━━━ Records provided ━━━
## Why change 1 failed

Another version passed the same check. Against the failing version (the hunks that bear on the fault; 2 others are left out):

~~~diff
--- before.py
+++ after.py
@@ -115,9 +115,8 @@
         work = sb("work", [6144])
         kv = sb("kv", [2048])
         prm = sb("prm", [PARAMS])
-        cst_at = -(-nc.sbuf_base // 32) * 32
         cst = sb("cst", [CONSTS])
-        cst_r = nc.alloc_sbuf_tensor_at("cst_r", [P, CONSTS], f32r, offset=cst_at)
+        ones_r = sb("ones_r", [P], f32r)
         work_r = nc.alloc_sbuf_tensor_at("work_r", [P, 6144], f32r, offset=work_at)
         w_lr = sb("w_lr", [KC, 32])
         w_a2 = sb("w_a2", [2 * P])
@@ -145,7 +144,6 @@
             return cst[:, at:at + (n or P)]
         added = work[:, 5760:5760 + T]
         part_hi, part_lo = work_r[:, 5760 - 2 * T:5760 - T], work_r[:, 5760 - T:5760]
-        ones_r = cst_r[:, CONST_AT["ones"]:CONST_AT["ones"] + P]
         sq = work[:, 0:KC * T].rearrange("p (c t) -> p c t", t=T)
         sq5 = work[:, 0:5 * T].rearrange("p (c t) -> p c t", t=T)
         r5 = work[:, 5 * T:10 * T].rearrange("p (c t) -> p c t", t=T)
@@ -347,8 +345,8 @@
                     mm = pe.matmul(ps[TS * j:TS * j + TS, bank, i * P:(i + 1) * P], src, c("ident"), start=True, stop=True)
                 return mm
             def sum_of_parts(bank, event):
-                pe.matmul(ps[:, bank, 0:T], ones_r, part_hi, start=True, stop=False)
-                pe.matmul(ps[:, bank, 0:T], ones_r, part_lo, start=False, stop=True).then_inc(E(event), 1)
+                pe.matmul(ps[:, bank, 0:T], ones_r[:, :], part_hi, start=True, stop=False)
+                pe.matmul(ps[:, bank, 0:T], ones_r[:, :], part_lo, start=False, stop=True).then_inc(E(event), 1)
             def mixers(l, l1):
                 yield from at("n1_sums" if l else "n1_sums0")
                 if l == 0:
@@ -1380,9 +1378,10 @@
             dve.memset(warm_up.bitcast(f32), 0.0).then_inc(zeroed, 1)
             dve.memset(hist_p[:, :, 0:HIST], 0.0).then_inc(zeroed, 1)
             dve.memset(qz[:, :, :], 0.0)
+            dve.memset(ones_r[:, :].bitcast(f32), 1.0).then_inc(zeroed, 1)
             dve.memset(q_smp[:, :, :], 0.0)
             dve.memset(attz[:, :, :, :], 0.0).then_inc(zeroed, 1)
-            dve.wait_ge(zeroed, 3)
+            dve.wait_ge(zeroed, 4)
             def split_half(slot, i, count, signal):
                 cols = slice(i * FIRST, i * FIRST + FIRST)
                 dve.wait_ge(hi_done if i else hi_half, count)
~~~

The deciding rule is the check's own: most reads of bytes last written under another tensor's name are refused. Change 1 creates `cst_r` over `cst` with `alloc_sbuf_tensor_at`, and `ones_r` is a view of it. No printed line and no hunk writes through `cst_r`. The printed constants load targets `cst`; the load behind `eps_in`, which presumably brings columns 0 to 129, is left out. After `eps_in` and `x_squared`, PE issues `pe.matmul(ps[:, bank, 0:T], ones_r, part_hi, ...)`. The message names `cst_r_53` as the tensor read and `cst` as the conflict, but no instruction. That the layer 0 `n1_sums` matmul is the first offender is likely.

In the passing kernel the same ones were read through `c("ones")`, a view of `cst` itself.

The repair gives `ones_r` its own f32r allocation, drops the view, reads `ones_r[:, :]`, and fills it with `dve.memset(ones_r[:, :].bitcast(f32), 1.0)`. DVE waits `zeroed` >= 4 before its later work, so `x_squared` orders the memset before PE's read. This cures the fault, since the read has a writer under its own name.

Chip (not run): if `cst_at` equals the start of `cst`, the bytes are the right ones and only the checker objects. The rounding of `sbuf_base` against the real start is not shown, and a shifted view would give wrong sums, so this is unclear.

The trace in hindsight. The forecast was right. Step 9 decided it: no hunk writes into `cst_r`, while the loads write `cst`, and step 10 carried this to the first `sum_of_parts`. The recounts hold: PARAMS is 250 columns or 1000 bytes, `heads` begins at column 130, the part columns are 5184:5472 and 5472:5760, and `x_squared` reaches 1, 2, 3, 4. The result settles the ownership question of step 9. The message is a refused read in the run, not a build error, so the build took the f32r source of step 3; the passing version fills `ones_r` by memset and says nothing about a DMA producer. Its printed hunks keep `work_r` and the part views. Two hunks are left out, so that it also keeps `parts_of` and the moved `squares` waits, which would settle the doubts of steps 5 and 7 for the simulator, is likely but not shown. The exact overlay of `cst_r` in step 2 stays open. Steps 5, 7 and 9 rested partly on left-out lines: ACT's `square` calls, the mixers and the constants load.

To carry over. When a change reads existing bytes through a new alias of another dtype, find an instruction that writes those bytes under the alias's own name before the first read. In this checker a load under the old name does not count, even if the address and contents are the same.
━━━
### Your objective
Everything in the listing above needs to be copied exactly.

### Your solution
## Why change 1 failed

Another version passed the same check. Against the failing version (the hunks that bear on the fault; 2 others are left out):

~~~diff
--- before.py
+++ after.py
@@ -115,9 +115,8 @@
         work = sb("work", [6144])
         kv = sb("kv", [2048])
         prm = sb("prm", [PARAMS])
-        cst_at = -(-nc.sbuf_base // 32) * 32
         cst = sb("cst", [CONSTS])
-        cst_r = nc.alloc_sbuf_tensor_at("cst_r", [P, CONSTS], f32r, offset=cst_at)
+        ones_r = sb("ones_r", [P], f32r)
         work_r = nc.alloc_sbuf_tensor_at("work_r", [P, 6144], f32r, offset=work_at)
         w_lr = sb("w_lr", [KC, 32])
         w_a2 = sb("w_a2", [2 * P])
@@ -145,7 +144,6 @@
             return cst[:, at:at + (n or P)]
         added = work[:, 5760:5760 + T]
         part_hi, part_lo = work_r[:, 5760 - 2 * T:5760 - T], work_r[:, 5760 - T:5760]
-        ones_r = cst_r[:, CONST_AT["ones"]:CONST_AT["ones"] + P]
         sq = work[:, 0:KC * T].rearrange("p (c t) -> p c t", t=T)
         sq5 = work[:, 0:5 * T].rearrange("p (c t) -> p c t", t=T)
         r5 = work[:, 5 * T:10 * T].rearrange("p (c t) -> p c t", t=T)
@@ -347,8 +345,8 @@
                     mm = pe.matmul(ps[TS * j:TS * j + TS, bank, i * P:(i + 1) * P], src, c("ident"), start=True, stop=True)
                 return mm
             def sum_of_parts(bank, event):
-                pe.matmul(ps[:, bank, 0:T], ones_r, part_hi, start=True, stop=False)
-                pe.matmul(ps[:, bank, 0:T], ones_r, part_lo, start=False, stop=True).then_inc(E(event), 1)
+                pe.matmul(ps[:, bank, 0:T], ones_r[:, :], part_hi, start=True, stop=False)
+                pe.matmul(ps[:, bank, 0:T], ones_r[:, :], part_lo, start=False, stop=True).then_inc(E(event), 1)
             def mixers(l, l1):
                 yield from at("n1_sums" if l else "n1_sums0")
                 if l == 0:
@@ -1380,9 +1378,10 @@
             dve.memset(warm_up.bitcast(f32), 0.0).then_inc(zeroed, 1)
             dve.memset(hist_p[:, :, 0:HIST], 0.0).then_inc(zeroed, 1)
             dve.memset(qz[:, :, :], 0.0)
+            dve.memset(ones_r[:, :].bitcast(f32), 1.0).then_inc(zeroed, 1)
             dve.memset(q_smp[:, :, :], 0.0)
             dve.memset(attz[:, :, :, :], 0.0).then_inc(zeroed, 1)
-            dve.wait_ge(zeroed, 3)
+            dve.wait_ge(zeroed, 4)
             def split_half(slot, i, count, signal):
                 cols = slice(i * FIRST, i * FIRST + FIRST)
                 dve.wait_ge(hi_done if i else hi_half, count)
~~~

The deciding rule is the check's own: most reads of bytes last written under another tensor's name are refused. Change 1 creates `cst_r` over `cst` with `alloc_sbuf_tensor_at`, and `ones_r` is a view of it. No printed line and no hunk writes through `cst_r`. The printed constants load targets `cst`; the load behind `eps_in`, which presumably brings columns 0 to 129, is left out. After `eps_in` and `x_squared`, PE issues `pe.matmul(ps[:, bank, 0:T], ones_r, part_hi, ...)`. The message names `cst_r_53` as the tensor read and `cst` as the conflict, but no instruction. That the layer 0 `n1_sums` matmul is the first offender is likely.

In the passing kernel the same ones were read through `c("ones")`, a view of `cst` itself.

The repair gives `ones_r` its own f32r allocation, drops the view, reads `ones_r[:, :]`, and fills it with `dve.memset(ones_r[:, :].bitcast(f32), 1.0)`. DVE waits `zeroed` >= 4 before its later work, so `x_squared` orders the memset before PE's read. This cures the fault, since the read has a writer under its own name.

Chip (not run): if `cst_at` equals the start of `cst`, the bytes are the right ones and only the checker objects. The rounding of `sbuf_base` against the real start is not shown, and a shifted view would give wrong sums, so this is unclear.

The trace in hindsight. The forecast was right. Step 9 decided it: no hunk writes into `cst_r`, while the loads write `cst`, and step 10 carried this to the first `sum_of_parts`. The recounts hold: PARAMS is 250 columns or 1000 bytes, `heads` begins at column 130, the part columns are 5184:5472 and 5472:5760, and `x_squared` reaches 1, 2, 3, 4. The result settles the ownership question of step 9. The message is a refused read in the run, not a build error, so the build took the f32r source of step 3; the passing version fills `ones_r` by memset and says nothing about a DMA producer. Its printed hunks keep `work_r` and the part views. Two hunks are left out, so that it also keeps `parts_of` and the moved `squares` waits, which would settle the doubts of steps 5 and 7 for the simulator, is likely but not shown. The exact overlay of `cst_r` in step 2 stays open. Steps 5, 7 and 9 rested partly on left-out lines: ACT's `square` calls, the mixers and the constants load.

To carry over. When a change reads existing bytes through a new alias of another dtype, find an instruction that writes those bytes under the alias's own name before the first read. In this checker a load under the old name does not count, even if the address and contents are the same.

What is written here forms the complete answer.